--- TRY IT ---
Reproduce the data exactly as it stands.

Stored items:
◆ ◆ ◆ ◆ ◆ ◆ ◆

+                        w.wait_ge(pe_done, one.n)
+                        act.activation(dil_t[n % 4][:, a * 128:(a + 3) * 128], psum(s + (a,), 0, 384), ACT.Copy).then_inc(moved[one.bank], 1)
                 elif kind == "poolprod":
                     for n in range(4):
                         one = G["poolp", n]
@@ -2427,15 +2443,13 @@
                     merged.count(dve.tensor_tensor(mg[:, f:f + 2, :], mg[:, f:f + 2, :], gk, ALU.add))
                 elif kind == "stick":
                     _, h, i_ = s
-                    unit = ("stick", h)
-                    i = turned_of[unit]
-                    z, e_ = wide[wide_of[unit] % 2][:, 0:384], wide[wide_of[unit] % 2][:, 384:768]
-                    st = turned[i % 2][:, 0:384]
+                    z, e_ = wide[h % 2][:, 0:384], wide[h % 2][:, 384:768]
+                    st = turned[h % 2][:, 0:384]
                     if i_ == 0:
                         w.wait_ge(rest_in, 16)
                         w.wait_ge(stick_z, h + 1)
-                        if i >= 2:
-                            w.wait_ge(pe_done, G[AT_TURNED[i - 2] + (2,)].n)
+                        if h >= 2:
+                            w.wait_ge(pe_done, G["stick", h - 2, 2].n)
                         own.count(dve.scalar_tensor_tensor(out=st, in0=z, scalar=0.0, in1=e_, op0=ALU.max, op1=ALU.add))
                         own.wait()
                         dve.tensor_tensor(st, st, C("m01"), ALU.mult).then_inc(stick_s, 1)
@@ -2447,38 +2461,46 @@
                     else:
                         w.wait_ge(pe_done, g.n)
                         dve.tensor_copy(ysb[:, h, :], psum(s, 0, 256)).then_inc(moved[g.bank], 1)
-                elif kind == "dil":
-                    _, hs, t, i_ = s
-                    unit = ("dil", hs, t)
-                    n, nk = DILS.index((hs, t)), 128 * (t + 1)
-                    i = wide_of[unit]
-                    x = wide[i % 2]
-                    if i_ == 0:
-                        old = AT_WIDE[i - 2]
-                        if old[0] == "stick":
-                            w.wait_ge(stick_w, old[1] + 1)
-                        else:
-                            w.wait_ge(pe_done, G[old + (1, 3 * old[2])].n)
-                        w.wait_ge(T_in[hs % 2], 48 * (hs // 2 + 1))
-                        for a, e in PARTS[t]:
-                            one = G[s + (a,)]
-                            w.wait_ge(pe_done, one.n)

◆ ◆ ◆ ◆ ◆ ◆ ◆

--- FINISHED TASK ---
+                        w.wait_ge(pe_done, one.n)
+                        act.activation(dil_t[n % 4][:, a * 128:(a + 3) * 128], psum(s + (a,), 0, 384), ACT.Copy).then_inc(moved[one.bank], 1)
                 elif kind == "poolprod":
                     for n in range(4):
                         one = G["poolp", n]
@@ -2427,15 +2443,13 @@
                     merged.count(dve.tensor_tensor(mg[:, f:f + 2, :], mg[:, f:f + 2, :], gk, ALU.add))
                 elif kind == "stick":
                     _, h, i_ = s
-                    unit = ("stick", h)
-                    i = turned_of[unit]
-                    z, e_ = wide[wide_of[unit] % 2][:, 0:384], wide[wide_of[unit] % 2][:, 384:768]
-                    st = turned[i % 2][:, 0:384]
+                    z, e_ = wide[h % 2][:, 0:384], wide[h % 2][:, 384:768]
+                    st = turned[h % 2][:, 0:384]
                     if i_ == 0:
                         w.wait_ge(rest_in, 16)
                         w.wait_ge(stick_z, h + 1)
-                        if i >= 2:
-                            w.wait_ge(pe_done, G[AT_TURNED[i - 2] + (2,)].n)
+                        if h >= 2:
+                            w.wait_ge(pe_done, G["stick", h - 2, 2].n)
                         own.count(dve.scalar_tensor_tensor(out=st, in0=z, scalar=0.0, in1=e_, op0=ALU.max, op1=ALU.add))
                         own.wait()
                         dve.tensor_tensor(st, st, C("m01"), ALU.mult).then_inc(stick_s, 1)
@@ -2447,38 +2461,46 @@
                     else:
                         w.wait_ge(pe_done, g.n)
                         dve.tensor_copy(ysb[:, h, :], psum(s, 0, 256)).then_inc(moved[g.bank], 1)
-                elif kind == "dil":
-                    _, hs, t, i_ = s
-                    unit = ("dil", hs, t)
-                    n, nk = DILS.index((hs, t)), 128 * (t + 1)
-                    i = wide_of[unit]
-                    x = wide[i % 2]
-                    if i_ == 0:
-                        old = AT_WIDE[i - 2]
-                        if old[0] == "stick":
-                            w.wait_ge(stick_w, old[1] + 1)
-                        else:
-                            w.wait_ge(pe_done, G[old + (1, 3 * old[2])].n)
-                        w.wait_ge(T_in[hs % 2], 48 * (hs // 2 + 1))
-                        for a, e in PARTS[t]:
-                            one = G[s + (a,)]
-                            w.wait_ge(pe_done, one.n)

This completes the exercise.